All that is needed is the listing, transcribed exactly and in full.

● Records supplied:

[Start of Attachment]

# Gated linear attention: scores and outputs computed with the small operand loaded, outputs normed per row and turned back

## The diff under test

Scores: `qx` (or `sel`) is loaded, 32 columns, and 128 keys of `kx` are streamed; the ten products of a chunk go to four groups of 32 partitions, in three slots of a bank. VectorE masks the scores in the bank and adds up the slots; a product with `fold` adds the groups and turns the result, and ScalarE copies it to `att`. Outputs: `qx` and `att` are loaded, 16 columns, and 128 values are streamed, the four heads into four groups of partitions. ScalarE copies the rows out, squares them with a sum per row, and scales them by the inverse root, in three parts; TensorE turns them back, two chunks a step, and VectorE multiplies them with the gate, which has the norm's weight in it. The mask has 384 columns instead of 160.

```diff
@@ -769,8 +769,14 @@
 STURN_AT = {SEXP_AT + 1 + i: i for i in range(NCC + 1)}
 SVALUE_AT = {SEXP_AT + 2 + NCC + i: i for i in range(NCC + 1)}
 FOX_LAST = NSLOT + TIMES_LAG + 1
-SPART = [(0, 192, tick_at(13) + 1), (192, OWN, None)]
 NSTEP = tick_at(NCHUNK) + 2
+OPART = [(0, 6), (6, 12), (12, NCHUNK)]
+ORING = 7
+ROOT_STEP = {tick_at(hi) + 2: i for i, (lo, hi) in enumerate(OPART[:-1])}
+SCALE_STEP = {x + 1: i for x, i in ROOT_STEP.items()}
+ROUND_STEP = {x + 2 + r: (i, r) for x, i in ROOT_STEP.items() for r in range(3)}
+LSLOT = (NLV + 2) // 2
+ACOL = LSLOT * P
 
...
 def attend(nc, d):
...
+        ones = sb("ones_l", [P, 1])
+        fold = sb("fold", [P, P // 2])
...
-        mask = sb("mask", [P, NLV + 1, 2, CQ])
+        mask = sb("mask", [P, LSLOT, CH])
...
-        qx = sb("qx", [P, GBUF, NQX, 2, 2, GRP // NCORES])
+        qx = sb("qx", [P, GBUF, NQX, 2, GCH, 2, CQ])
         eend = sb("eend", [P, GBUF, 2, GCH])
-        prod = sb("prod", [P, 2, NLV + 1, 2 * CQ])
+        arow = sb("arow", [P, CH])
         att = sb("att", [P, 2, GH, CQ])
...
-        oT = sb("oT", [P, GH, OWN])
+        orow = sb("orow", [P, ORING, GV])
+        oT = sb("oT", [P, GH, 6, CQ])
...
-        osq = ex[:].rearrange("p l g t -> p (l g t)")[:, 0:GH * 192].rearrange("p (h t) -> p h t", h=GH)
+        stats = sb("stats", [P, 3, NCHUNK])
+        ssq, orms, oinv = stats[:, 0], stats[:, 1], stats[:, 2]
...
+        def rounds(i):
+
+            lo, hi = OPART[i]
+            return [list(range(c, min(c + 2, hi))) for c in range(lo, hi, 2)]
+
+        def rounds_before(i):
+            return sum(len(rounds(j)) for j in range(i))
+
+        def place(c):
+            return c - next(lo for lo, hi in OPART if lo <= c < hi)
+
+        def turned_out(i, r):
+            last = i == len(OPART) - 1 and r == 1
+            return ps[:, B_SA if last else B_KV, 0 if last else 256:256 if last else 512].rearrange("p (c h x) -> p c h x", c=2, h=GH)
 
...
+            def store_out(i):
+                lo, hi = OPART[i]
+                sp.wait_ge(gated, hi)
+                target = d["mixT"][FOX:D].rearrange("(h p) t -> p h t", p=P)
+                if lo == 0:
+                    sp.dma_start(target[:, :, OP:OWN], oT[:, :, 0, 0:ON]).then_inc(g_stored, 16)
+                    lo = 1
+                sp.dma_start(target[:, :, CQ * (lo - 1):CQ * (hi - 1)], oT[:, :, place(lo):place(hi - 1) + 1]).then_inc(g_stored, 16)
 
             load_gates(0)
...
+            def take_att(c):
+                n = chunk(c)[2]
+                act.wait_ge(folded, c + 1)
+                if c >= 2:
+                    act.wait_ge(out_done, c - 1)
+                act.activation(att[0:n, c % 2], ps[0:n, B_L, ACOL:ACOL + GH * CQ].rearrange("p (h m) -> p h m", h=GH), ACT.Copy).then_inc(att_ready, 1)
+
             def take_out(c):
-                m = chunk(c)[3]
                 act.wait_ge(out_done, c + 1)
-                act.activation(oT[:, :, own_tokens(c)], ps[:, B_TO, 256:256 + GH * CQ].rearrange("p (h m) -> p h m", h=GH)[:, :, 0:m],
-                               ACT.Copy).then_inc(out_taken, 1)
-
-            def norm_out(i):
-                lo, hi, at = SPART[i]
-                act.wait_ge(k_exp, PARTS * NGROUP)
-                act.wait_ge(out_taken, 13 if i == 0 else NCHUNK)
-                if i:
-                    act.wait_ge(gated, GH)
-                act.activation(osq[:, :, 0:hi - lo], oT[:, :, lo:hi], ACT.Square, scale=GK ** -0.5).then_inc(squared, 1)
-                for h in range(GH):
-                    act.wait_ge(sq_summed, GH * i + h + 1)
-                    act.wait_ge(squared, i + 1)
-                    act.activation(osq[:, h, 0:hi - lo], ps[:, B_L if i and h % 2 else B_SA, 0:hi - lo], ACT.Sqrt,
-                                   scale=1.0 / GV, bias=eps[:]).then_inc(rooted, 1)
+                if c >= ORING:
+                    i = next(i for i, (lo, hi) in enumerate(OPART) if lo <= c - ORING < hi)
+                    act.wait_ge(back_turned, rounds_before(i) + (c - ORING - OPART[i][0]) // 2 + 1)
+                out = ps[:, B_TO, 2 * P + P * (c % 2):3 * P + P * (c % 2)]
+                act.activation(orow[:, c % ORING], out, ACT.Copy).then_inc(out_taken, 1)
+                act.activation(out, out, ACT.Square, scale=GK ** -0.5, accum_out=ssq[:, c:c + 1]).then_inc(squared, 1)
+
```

[End of Attachment]

● Output of the exercise:
# Gated linear attention: scores and outputs computed with the small operand loaded, outputs normed per row and turned back

## The diff under test

Scores: `qx` (or `sel`) is loaded, 32 columns, and 128 keys of `kx` are streamed; the ten products of a chunk go to four groups of 32 partitions, in three slots of a bank. VectorE masks the scores in the bank and adds up the slots; a product with `fold` adds the groups and turns the result, and ScalarE copies it to `att`. Outputs: `qx` and `att` are loaded, 16 columns, and 128 values are streamed, the four heads into four groups of partitions. ScalarE copies the rows out, squares them with a sum per row, and scales them by the inverse root, in three parts; TensorE turns them back, two chunks a step, and VectorE multiplies them with the gate, which has the norm's weight in it. The mask has 384 columns instead of 160.

```diff
@@ -769,8 +769,14 @@
 STURN_AT = {SEXP_AT + 1 + i: i for i in range(NCC + 1)}
 SVALUE_AT = {SEXP_AT + 2 + NCC + i: i for i in range(NCC + 1)}
 FOX_LAST = NSLOT + TIMES_LAG + 1
-SPART = [(0, 192, tick_at(13) + 1), (192, OWN, None)]
 NSTEP = tick_at(NCHUNK) + 2
+OPART = [(0, 6), (6, 12), (12, NCHUNK)]
+ORING = 7
+ROOT_STEP = {tick_at(hi) + 2: i for i, (lo, hi) in enumerate(OPART[:-1])}
+SCALE_STEP = {x + 1: i for x, i in ROOT_STEP.items()}
+ROUND_STEP = {x + 2 + r: (i, r) for x, i in ROOT_STEP.items() for r in range(3)}
+LSLOT = (NLV + 2) // 2
+ACOL = LSLOT * P
 
...
 def attend(nc, d):
...
+        ones = sb("ones_l", [P, 1])
+        fold = sb("fold", [P, P // 2])
...
-        mask = sb("mask", [P, NLV + 1, 2, CQ])
+        mask = sb("mask", [P, LSLOT, CH])
...
-        qx = sb("qx", [P, GBUF, NQX, 2, 2, GRP // NCORES])
+        qx = sb("qx", [P, GBUF, NQX, 2, GCH, 2, CQ])
         eend = sb("eend", [P, GBUF, 2, GCH])
-        prod = sb("prod", [P, 2, NLV + 1, 2 * CQ])
+        arow = sb("arow", [P, CH])
         att = sb("att", [P, 2, GH, CQ])
...
-        oT = sb("oT", [P, GH, OWN])
+        orow = sb("orow", [P, ORING, GV])
+        oT = sb("oT", [P, GH, 6, CQ])
...
-        osq = ex[:].rearrange("p l g t -> p (l g t)")[:, 0:GH * 192].rearrange("p (h t) -> p h t", h=GH)
+        stats = sb("stats", [P, 3, NCHUNK])
+        ssq, orms, oinv = stats[:, 0], stats[:, 1], stats[:, 2]
...
+        def rounds(i):
+
+            lo, hi = OPART[i]
+            return [list(range(c, min(c + 2, hi))) for c in range(lo, hi, 2)]
+
+        def rounds_before(i):
+            return sum(len(rounds(j)) for j in range(i))
+
+        def place(c):
+            return c - next(lo for lo, hi in OPART if lo <= c < hi)
+
+        def turned_out(i, r):
+            last = i == len(OPART) - 1 and r == 1
+            return ps[:, B_SA if last else B_KV, 0 if last else 256:256 if last else 512].rearrange("p (c h x) -> p c h x", c=2, h=GH)
 
...
+            def store_out(i):
+                lo, hi = OPART[i]
+                sp.wait_ge(gated, hi)
+                target = d["mixT"][FOX:D].rearrange("(h p) t -> p h t", p=P)
+                if lo == 0:
+                    sp.dma_start(target[:, :, OP:OWN], oT[:, :, 0, 0:ON]).then_inc(g_stored, 16)
+                    lo = 1
+                sp.dma_start(target[:, :, CQ * (lo - 1):CQ * (hi - 1)], oT[:, :, place(lo):place(hi - 1) + 1]).then_inc(g_stored, 16)
 
             load_gates(0)
...
+            def take_att(c):
+                n = chunk(c)[2]
+                act.wait_ge(folded, c + 1)
+                if c >= 2:
+                    act.wait_ge(out_done, c - 1)
+                act.activation(att[0:n, c % 2], ps[0:n, B_L, ACOL:ACOL + GH * CQ].rearrange("p (h m) -> p h m", h=GH), ACT.Copy).then_inc(att_ready, 1)
+
             def take_out(c):
-                m = chunk(c)[3]
                 act.wait_ge(out_done, c + 1)
-                act.activation(oT[:, :, own_tokens(c)], ps[:, B_TO, 256:256 + GH * CQ].rearrange("p (h m) -> p h m", h=GH)[:, :, 0:m],
-                               ACT.Copy).then_inc(out_taken, 1)
-
-            def norm_out(i):
-                lo, hi, at = SPART[i]
-                act.wait_ge(k_exp, PARTS * NGROUP)
-                act.wait_ge(out_taken, 13 if i == 0 else NCHUNK)
-                if i:
-                    act.wait_ge(gated, GH)
-                act.activation(osq[:, :, 0:hi - lo], oT[:, :, lo:hi], ACT.Square, scale=GK ** -0.5).then_inc(squared, 1)
-                for h in range(GH):
-                    act.wait_ge(sq_summed, GH * i + h + 1)
-                    act.wait_ge(squared, i + 1)
-                    act.activation(osq[:, h, 0:hi - lo], ps[:, B_L if i and h % 2 else B_SA, 0:hi - lo], ACT.Sqrt,
-                                   scale=1.0 / GV, bias=eps[:]).then_inc(rooted, 1)
+                if c >= ORING:
+                    i = next(i for i, (lo, hi) in enumerate(OPART) if lo <= c - ORING < hi)
+                    act.wait_ge(back_turned, rounds_before(i) + (c - ORING - OPART[i][0]) // 2 + 1)
+                out = ps[:, B_TO, 2 * P + P * (c % 2):3 * P + P * (c % 2)]
+                act.activation(orow[:, c % ORING], out, ACT.Copy).then_inc(out_taken, 1)
+                act.activation(out, out, ACT.Square, scale=GK ** -0.5, accum_out=ssq[:, c:c + 1]).then_inc(squared, 1)
+
```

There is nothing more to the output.